From the data below, repeat exactly the lines from the line with "H. the build" to the line with "## The review, before the run", both included.

(DATA PROVIDED)

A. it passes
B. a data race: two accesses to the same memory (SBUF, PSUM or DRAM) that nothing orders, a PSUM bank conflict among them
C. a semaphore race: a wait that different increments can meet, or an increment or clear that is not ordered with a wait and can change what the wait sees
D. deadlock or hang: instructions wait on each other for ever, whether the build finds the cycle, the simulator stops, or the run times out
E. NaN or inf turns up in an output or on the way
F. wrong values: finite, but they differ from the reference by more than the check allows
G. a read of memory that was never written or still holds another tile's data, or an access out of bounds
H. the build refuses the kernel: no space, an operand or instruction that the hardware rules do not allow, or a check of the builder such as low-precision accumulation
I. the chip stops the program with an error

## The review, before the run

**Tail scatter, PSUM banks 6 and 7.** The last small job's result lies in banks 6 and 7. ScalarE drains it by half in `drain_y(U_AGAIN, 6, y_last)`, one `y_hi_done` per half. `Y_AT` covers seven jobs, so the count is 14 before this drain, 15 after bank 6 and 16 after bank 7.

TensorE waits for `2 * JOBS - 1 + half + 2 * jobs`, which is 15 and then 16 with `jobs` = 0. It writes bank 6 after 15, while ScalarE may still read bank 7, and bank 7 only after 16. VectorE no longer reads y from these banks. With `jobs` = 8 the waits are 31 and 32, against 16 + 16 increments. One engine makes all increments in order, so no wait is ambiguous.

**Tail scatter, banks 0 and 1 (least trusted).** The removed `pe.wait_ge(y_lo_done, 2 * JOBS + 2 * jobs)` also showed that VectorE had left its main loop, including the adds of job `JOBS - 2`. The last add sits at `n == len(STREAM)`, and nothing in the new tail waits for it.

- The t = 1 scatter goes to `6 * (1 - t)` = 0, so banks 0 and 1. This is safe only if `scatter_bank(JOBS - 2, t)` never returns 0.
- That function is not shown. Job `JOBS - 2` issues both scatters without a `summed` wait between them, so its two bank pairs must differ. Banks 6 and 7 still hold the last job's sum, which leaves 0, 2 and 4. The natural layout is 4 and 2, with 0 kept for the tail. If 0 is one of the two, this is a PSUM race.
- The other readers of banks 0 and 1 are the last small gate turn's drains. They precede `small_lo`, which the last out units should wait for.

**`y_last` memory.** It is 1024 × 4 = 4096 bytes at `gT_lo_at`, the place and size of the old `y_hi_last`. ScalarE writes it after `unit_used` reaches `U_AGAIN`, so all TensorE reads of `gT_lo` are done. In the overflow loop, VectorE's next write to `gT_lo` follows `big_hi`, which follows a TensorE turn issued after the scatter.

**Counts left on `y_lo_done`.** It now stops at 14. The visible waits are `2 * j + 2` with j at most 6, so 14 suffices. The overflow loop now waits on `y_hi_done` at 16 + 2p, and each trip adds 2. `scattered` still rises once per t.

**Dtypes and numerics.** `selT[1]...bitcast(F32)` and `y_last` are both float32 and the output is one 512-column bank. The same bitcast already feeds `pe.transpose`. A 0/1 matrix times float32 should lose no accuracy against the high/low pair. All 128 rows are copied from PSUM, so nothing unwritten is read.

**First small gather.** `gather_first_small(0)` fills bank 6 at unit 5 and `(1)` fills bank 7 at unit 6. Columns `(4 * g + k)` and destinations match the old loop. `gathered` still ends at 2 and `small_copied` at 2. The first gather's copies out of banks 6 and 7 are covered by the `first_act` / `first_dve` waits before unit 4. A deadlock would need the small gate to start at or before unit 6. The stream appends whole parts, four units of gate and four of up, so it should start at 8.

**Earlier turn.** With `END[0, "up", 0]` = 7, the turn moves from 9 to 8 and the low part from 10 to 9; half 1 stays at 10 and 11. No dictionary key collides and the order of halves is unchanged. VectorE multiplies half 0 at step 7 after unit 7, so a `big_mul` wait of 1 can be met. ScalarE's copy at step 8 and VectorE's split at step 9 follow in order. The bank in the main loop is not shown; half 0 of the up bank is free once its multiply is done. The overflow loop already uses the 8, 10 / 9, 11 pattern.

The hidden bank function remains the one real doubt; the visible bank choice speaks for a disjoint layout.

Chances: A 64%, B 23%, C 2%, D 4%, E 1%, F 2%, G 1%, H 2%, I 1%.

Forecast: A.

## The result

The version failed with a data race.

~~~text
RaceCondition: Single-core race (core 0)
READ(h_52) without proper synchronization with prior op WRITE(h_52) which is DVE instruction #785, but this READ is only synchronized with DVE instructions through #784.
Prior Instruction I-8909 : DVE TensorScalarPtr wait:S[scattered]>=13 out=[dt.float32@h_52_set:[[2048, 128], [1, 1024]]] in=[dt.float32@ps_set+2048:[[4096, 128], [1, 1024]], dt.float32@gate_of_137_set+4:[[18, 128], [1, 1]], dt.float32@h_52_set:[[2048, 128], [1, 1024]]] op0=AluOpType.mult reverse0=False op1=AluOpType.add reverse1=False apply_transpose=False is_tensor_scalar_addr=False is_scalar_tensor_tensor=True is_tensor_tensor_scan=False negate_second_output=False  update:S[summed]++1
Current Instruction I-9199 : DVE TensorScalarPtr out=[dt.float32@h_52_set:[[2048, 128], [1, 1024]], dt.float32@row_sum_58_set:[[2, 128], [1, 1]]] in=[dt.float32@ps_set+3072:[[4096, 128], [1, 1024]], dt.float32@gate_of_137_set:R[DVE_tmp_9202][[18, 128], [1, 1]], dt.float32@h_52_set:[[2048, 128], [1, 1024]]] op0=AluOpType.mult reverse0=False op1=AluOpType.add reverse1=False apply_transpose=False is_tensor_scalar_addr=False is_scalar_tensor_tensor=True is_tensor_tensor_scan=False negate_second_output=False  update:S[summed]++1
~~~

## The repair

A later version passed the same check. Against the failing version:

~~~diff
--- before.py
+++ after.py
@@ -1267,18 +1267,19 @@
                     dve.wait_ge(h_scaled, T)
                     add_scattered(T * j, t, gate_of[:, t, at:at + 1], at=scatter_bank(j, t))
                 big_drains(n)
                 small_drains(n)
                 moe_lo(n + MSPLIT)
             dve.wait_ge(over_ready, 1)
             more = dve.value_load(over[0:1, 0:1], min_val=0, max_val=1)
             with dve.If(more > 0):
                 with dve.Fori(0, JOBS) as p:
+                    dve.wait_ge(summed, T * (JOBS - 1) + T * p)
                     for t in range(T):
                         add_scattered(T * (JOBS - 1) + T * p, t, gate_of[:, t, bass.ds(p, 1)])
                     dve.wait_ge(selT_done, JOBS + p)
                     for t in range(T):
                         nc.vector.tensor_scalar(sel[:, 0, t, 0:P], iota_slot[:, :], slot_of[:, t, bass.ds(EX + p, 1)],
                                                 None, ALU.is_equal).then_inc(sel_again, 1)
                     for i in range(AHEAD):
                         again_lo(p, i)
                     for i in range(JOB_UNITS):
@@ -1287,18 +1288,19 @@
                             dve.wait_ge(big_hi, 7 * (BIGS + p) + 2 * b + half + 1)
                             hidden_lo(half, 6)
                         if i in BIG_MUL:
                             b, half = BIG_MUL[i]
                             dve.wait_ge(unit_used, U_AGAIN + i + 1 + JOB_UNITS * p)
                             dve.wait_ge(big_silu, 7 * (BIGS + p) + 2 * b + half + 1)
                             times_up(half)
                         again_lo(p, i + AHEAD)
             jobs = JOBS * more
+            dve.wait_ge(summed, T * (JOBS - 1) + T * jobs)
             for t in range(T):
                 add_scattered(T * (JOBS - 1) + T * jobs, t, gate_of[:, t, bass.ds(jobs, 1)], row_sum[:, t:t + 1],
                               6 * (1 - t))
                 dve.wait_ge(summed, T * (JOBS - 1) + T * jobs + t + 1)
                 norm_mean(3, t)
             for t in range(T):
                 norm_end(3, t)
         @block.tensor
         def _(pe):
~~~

(End DATA PROVIDED)

RESULT OF THE TASK:
H. the build refuses the kernel: no space, an operand or instruction that the hardware rules do not allow, or a check of the builder such as low-precision accumulation
I. the chip stops the program with an error

## The review, before the run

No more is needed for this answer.